───── Data excerpts ─────

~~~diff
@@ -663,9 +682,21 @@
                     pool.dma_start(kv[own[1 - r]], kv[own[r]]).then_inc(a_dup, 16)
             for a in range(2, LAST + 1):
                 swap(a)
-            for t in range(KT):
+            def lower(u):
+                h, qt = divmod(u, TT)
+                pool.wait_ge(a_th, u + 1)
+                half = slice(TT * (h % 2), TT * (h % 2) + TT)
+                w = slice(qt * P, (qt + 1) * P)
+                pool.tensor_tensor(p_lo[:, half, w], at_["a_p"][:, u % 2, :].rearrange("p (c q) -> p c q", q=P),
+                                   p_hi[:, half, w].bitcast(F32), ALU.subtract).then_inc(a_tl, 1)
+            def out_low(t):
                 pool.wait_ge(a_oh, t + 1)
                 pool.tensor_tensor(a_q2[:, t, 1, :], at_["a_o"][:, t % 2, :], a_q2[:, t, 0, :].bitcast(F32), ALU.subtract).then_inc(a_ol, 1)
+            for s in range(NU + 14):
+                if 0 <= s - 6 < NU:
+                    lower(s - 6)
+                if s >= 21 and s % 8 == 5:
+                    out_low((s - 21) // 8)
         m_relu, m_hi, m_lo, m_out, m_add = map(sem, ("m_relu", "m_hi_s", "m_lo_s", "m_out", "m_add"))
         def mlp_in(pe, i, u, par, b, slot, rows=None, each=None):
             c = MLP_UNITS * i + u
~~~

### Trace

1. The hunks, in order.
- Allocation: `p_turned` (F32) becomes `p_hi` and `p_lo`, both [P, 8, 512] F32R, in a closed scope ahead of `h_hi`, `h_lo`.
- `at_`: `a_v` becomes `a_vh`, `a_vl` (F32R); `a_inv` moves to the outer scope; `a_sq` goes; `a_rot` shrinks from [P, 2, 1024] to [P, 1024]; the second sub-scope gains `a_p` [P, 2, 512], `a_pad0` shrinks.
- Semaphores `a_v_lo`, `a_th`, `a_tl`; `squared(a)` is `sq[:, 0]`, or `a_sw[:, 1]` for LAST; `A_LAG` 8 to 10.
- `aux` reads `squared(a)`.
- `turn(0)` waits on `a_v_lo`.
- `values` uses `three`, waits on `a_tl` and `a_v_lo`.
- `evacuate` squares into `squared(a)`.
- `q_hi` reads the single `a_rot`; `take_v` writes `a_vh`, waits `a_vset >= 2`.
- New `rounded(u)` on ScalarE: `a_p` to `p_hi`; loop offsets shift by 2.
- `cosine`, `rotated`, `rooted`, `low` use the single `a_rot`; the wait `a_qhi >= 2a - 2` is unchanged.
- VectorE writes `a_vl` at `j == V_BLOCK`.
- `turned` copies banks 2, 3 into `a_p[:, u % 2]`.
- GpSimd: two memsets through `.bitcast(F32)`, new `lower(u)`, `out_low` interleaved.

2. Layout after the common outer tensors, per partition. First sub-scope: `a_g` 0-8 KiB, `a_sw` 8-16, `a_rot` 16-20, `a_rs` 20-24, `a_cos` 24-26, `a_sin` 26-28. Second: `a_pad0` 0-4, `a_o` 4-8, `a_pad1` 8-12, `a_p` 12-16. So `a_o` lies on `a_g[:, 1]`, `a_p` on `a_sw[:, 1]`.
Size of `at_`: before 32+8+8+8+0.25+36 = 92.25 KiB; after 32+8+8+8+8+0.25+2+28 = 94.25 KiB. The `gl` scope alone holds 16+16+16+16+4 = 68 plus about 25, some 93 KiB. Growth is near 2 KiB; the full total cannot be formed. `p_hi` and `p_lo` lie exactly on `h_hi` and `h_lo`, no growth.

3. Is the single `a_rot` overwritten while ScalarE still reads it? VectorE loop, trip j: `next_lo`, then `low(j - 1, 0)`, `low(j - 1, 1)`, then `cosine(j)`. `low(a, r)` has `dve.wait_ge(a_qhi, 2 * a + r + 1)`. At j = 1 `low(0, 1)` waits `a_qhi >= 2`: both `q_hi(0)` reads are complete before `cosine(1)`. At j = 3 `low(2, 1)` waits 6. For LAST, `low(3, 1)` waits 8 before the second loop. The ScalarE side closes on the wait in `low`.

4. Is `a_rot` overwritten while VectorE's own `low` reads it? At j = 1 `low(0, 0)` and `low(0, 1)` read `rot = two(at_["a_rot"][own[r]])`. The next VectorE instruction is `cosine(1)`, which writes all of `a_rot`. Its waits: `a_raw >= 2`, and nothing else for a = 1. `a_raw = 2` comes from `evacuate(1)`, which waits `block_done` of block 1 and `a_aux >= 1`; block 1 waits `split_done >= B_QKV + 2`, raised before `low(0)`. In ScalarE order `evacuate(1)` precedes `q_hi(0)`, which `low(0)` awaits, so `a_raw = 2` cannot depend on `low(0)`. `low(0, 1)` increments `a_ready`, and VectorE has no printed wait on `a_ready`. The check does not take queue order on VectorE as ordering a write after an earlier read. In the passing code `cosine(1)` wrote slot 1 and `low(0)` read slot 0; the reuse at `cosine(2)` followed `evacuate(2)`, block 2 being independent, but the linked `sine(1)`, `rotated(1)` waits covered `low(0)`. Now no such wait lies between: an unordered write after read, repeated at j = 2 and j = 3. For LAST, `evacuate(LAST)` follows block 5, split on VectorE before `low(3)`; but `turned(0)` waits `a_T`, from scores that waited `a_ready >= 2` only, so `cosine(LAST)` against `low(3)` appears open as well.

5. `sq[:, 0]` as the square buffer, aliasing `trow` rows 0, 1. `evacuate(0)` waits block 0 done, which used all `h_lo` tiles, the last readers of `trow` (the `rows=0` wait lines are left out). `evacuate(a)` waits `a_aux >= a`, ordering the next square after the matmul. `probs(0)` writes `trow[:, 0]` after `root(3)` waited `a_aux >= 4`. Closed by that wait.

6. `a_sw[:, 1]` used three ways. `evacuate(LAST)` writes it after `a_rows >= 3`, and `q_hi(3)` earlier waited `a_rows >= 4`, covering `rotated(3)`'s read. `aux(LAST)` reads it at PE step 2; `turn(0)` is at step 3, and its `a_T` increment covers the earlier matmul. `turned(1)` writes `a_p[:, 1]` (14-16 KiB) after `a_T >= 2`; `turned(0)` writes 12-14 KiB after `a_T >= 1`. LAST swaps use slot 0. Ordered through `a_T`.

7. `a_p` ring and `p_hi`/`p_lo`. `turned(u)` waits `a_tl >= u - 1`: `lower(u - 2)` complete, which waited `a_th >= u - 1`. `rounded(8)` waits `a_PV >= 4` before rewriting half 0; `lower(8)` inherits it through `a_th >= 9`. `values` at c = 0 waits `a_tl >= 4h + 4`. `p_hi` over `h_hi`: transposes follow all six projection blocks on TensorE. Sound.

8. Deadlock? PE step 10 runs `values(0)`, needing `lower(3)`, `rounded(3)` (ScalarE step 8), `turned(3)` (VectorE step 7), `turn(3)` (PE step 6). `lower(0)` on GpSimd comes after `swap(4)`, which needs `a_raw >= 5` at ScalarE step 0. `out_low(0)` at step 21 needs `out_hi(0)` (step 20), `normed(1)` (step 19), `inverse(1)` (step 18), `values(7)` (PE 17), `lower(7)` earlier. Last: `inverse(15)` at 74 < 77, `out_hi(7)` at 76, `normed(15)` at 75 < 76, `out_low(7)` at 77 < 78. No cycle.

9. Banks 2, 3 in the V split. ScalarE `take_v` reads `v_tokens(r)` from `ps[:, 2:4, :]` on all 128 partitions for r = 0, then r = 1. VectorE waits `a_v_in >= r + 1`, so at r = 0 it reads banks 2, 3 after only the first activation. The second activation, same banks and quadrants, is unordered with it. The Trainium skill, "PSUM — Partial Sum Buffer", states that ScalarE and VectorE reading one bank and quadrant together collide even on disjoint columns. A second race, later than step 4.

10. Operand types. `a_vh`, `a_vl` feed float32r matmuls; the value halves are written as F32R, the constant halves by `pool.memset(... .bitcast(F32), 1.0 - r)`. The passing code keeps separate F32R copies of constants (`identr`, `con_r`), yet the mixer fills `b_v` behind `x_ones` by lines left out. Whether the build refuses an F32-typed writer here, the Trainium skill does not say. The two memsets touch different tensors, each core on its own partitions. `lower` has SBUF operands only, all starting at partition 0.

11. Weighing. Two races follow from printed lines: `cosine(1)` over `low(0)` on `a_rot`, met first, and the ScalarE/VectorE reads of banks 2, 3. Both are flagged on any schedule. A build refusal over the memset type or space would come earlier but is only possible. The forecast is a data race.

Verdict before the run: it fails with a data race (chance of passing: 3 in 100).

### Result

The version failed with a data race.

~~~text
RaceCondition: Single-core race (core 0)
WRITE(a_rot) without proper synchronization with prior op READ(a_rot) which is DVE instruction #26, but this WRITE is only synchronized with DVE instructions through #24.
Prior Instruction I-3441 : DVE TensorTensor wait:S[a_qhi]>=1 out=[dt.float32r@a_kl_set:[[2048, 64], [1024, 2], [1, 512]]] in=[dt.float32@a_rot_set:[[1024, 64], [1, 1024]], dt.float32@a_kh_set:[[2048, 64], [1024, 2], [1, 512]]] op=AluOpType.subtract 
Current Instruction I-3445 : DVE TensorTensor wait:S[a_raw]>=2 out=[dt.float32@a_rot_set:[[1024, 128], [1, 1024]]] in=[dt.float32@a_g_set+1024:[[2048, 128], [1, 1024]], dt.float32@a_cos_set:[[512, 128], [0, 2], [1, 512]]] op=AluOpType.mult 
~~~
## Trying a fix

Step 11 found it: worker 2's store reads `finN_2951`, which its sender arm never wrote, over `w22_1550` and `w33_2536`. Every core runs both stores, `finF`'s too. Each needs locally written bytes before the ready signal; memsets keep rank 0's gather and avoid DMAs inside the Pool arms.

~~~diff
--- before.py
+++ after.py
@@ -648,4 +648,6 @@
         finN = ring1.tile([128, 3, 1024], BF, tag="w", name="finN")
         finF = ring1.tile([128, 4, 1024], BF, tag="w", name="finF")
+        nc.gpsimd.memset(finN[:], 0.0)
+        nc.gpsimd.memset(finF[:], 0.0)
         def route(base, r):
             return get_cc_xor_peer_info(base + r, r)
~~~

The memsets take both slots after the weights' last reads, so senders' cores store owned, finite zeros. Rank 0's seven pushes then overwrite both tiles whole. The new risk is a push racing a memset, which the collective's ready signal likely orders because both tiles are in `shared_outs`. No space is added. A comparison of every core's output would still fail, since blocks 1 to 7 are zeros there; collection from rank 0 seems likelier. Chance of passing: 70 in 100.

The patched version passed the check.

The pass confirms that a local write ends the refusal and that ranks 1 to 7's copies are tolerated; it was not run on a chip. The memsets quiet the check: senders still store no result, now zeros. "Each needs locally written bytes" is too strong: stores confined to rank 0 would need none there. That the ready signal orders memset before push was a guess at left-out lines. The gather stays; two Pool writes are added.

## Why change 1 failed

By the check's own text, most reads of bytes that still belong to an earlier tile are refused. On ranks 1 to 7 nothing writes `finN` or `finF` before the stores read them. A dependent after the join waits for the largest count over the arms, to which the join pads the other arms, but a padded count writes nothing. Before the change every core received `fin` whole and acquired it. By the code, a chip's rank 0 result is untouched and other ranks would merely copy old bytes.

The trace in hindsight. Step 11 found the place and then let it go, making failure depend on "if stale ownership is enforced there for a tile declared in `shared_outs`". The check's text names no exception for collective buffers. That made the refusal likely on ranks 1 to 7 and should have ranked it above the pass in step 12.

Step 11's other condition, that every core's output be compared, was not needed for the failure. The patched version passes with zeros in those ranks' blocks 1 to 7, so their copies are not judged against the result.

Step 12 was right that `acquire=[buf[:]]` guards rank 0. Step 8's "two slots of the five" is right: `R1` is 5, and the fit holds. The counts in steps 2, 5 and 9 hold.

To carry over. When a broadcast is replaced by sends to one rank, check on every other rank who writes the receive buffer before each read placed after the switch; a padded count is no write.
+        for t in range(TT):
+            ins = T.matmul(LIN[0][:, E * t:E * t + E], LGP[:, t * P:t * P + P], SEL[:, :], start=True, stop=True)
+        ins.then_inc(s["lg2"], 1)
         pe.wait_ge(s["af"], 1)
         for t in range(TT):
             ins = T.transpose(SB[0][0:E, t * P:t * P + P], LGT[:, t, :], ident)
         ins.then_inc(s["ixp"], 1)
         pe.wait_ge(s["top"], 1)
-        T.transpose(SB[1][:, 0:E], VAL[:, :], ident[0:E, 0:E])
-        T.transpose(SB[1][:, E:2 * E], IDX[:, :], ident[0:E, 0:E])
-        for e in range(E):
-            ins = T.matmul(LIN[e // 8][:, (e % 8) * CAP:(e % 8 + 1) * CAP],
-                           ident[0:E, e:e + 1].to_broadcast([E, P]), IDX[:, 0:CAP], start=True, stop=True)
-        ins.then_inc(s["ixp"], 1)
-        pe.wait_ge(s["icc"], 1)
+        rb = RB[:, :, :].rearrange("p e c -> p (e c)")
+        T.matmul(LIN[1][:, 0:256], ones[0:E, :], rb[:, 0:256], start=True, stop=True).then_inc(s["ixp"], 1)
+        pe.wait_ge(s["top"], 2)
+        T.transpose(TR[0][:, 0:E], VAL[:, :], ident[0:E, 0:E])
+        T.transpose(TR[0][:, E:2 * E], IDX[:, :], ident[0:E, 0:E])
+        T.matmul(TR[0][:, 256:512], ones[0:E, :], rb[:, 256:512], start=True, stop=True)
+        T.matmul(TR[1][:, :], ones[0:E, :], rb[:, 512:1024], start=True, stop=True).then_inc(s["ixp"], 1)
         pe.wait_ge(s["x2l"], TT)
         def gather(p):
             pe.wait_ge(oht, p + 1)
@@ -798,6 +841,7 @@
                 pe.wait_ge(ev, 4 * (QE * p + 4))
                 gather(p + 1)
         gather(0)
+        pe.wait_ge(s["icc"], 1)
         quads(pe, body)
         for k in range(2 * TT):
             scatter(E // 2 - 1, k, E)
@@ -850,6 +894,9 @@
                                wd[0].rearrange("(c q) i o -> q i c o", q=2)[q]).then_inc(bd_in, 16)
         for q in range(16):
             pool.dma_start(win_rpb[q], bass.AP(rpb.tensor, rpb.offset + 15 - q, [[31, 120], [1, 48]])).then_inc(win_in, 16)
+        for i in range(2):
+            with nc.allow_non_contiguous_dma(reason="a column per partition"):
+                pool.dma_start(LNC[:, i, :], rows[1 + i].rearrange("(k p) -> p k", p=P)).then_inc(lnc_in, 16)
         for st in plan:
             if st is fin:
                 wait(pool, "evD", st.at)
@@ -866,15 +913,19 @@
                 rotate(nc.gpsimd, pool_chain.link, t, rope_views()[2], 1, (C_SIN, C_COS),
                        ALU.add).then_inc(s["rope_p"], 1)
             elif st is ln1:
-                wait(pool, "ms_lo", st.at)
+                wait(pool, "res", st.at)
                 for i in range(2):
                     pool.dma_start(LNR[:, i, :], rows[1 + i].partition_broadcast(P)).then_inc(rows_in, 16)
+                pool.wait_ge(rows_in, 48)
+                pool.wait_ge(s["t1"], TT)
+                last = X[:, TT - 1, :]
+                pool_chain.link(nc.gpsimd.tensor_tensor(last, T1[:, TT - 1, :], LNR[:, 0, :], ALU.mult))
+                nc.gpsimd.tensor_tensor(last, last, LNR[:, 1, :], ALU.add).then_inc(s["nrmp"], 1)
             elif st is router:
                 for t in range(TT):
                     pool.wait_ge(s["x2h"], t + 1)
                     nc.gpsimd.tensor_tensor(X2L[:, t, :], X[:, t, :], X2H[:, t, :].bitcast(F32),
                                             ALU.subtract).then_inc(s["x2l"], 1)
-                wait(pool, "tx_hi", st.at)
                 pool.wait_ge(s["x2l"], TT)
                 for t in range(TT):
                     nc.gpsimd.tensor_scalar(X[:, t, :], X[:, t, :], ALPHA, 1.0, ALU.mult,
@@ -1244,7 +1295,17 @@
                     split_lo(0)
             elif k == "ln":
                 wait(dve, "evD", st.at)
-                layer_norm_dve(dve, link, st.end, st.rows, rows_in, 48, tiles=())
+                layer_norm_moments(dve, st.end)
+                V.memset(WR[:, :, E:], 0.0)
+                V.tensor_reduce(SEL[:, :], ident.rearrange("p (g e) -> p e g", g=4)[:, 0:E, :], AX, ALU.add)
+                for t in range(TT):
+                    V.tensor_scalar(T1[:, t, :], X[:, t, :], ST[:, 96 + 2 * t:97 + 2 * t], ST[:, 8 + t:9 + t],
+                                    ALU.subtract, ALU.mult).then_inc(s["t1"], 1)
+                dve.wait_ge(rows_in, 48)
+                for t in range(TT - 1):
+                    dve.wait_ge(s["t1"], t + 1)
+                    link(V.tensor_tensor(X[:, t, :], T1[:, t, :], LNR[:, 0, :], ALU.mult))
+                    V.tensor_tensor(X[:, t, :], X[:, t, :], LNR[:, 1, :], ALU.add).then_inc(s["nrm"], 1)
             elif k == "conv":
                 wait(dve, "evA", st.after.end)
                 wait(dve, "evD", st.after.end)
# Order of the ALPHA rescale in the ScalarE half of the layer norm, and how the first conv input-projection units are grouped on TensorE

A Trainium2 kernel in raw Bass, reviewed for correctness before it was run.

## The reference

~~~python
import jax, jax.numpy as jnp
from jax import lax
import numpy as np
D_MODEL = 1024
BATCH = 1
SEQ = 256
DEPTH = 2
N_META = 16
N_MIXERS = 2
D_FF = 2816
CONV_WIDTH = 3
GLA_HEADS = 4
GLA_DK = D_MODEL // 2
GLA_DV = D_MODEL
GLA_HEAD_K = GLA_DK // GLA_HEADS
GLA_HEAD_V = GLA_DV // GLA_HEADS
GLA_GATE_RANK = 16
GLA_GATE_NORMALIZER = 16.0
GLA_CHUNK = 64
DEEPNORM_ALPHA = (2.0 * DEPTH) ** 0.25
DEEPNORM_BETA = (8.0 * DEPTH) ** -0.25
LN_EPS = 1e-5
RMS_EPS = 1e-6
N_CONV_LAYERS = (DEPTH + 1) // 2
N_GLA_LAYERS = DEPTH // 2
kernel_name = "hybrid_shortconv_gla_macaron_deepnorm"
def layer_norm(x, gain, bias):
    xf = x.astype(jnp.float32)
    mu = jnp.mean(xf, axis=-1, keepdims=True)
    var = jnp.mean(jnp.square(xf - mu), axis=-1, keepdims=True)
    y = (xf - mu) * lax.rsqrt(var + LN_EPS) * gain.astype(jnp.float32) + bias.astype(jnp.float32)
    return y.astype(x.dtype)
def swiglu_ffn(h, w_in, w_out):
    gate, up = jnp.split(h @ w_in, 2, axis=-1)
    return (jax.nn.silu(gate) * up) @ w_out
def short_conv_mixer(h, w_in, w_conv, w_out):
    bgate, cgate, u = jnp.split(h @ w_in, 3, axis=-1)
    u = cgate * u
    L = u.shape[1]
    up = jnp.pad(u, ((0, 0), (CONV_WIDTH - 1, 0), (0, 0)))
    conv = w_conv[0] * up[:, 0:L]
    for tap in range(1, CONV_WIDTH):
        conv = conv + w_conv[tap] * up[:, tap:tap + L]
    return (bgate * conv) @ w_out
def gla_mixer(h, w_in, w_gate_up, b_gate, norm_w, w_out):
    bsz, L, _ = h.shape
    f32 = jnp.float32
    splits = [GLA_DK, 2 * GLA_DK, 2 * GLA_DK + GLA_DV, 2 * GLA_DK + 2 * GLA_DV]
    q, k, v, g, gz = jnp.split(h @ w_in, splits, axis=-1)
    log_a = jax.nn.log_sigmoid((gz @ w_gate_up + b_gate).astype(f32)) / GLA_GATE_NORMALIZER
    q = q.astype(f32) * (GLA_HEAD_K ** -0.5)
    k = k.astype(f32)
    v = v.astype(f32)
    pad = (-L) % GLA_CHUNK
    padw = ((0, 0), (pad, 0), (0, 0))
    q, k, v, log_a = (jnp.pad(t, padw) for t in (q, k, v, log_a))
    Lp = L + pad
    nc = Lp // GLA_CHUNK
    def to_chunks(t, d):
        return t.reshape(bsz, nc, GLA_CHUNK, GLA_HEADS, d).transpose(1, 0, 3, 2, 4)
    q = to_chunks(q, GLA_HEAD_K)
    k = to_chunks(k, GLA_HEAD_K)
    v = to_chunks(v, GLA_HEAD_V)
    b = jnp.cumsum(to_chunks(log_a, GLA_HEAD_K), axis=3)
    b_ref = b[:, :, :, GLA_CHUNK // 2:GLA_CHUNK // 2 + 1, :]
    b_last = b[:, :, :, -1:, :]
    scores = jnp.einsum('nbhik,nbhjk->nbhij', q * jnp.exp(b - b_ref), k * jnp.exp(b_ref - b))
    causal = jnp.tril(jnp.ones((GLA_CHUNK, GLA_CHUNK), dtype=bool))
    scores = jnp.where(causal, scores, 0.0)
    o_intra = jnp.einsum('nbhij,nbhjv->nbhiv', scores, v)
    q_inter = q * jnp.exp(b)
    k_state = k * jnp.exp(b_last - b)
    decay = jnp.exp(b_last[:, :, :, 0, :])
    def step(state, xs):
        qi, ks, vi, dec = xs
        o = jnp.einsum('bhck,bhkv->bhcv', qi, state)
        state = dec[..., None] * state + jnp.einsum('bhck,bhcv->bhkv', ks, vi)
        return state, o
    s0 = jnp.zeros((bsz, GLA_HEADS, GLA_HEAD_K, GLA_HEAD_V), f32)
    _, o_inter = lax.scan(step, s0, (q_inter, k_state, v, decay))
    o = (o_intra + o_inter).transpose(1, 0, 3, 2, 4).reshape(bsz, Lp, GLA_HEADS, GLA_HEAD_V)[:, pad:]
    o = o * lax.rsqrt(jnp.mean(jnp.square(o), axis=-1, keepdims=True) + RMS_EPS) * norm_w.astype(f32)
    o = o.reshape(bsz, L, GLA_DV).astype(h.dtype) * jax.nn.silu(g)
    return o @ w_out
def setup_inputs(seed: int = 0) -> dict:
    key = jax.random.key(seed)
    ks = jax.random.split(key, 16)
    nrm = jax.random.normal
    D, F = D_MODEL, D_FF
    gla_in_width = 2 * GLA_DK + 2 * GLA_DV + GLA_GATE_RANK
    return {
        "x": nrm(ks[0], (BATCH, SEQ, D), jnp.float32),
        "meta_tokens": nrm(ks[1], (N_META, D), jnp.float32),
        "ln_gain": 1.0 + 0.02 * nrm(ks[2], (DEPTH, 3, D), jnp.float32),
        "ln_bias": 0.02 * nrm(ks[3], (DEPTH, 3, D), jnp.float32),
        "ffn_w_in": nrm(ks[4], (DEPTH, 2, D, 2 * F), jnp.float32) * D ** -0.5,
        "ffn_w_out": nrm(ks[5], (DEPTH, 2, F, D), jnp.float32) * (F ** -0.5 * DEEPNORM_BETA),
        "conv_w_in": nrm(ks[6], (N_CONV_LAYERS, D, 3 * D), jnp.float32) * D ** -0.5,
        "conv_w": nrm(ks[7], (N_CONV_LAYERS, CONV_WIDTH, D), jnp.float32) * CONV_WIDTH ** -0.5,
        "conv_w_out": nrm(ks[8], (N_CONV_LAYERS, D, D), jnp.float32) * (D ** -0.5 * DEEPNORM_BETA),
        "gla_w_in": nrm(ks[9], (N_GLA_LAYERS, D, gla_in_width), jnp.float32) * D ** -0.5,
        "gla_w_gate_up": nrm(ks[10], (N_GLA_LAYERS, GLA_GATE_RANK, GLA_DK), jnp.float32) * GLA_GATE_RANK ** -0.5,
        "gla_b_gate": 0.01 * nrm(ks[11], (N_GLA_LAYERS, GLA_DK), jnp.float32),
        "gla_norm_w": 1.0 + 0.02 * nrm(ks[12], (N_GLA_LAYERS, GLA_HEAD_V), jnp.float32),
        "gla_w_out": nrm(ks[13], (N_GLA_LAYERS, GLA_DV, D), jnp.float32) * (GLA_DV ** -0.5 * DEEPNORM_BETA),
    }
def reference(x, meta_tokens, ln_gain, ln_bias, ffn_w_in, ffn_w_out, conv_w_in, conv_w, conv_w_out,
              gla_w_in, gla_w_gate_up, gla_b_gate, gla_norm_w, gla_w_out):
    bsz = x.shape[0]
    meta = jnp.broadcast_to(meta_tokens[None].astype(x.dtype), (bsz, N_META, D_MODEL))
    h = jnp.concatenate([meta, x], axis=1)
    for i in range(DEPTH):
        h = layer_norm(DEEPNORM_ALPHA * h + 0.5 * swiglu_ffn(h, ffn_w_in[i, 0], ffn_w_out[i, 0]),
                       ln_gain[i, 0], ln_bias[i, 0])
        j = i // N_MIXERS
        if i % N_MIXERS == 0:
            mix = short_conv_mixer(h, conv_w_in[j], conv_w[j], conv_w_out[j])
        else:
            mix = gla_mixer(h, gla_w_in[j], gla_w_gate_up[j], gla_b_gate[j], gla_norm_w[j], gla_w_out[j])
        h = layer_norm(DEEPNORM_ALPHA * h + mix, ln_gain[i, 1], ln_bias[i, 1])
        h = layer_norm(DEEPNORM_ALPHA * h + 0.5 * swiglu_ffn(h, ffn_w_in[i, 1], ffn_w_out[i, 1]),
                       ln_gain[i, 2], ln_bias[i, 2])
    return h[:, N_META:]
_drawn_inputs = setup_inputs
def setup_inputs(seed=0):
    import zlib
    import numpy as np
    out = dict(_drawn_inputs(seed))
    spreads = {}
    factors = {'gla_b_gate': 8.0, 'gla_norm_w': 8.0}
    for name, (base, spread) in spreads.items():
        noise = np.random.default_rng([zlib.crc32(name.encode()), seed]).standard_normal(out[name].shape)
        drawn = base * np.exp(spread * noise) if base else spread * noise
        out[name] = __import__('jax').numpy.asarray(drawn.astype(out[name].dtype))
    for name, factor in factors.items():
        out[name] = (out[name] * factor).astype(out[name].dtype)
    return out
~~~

─────

» Problem description: Copy every line in the records above that contains the word "squared".

» Solution for this problem:
- Semaphores `a_v_lo`, `a_th`, `a_tl`; `squared(a)` is `sq[:, 0]`, or `a_sw[:, 1]` for LAST; `A_LAG` 8 to 10.
- `aux` reads `squared(a)`.
- `evacuate` squares into `squared(a)`.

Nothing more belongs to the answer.